Please count the lines below that hold the word "after" and give the count without any other text.

◇ ◇ ◇

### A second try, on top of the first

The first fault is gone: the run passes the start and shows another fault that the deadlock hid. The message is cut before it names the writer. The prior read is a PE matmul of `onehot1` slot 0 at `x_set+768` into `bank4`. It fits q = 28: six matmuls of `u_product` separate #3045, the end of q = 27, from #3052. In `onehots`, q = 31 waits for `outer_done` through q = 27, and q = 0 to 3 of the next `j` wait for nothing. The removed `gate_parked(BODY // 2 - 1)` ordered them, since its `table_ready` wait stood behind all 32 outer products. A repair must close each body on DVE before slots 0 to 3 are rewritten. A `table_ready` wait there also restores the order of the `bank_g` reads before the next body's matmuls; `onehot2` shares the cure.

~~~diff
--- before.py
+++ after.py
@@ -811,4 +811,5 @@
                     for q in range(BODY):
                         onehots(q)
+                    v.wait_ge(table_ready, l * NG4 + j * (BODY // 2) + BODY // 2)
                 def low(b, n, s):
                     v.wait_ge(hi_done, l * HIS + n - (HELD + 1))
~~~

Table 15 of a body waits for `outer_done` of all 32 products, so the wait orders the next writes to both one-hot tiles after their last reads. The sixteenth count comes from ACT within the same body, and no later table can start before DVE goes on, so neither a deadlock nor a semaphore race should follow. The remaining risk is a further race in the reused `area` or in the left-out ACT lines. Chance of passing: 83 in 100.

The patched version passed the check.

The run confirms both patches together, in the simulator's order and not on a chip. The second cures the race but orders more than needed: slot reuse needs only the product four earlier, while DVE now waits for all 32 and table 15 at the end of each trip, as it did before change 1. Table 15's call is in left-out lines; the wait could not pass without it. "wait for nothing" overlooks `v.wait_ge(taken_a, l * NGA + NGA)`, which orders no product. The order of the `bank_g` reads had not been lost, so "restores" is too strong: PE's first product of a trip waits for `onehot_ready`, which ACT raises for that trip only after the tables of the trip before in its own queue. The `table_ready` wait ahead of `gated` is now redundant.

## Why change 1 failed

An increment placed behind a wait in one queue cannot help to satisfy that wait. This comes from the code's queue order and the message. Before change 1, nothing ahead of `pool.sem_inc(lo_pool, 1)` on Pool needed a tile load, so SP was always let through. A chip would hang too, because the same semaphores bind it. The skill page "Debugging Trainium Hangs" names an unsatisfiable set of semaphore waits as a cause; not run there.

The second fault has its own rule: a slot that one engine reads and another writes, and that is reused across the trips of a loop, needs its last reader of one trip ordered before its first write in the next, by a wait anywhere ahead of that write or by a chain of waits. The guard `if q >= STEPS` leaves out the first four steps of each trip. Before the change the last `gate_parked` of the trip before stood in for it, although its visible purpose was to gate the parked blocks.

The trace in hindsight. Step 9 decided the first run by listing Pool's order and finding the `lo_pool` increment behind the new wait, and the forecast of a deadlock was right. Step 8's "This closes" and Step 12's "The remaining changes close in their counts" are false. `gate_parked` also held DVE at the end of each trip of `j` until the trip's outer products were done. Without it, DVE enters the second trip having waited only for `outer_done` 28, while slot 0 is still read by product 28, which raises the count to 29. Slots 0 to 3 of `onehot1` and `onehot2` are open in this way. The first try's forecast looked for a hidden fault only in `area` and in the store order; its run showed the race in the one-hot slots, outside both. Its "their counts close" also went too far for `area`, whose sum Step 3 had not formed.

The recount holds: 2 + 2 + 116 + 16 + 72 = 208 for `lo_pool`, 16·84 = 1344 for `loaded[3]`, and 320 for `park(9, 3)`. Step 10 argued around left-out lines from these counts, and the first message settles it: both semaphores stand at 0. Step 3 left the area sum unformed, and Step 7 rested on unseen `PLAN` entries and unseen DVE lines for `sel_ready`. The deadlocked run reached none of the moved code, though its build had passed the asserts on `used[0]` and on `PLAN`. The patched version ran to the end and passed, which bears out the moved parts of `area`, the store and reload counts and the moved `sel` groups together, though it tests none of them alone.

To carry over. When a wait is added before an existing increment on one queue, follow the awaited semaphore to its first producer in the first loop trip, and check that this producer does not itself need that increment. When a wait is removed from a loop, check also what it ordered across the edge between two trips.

◇ ◇ ◇

* FINAL ANSWER:
3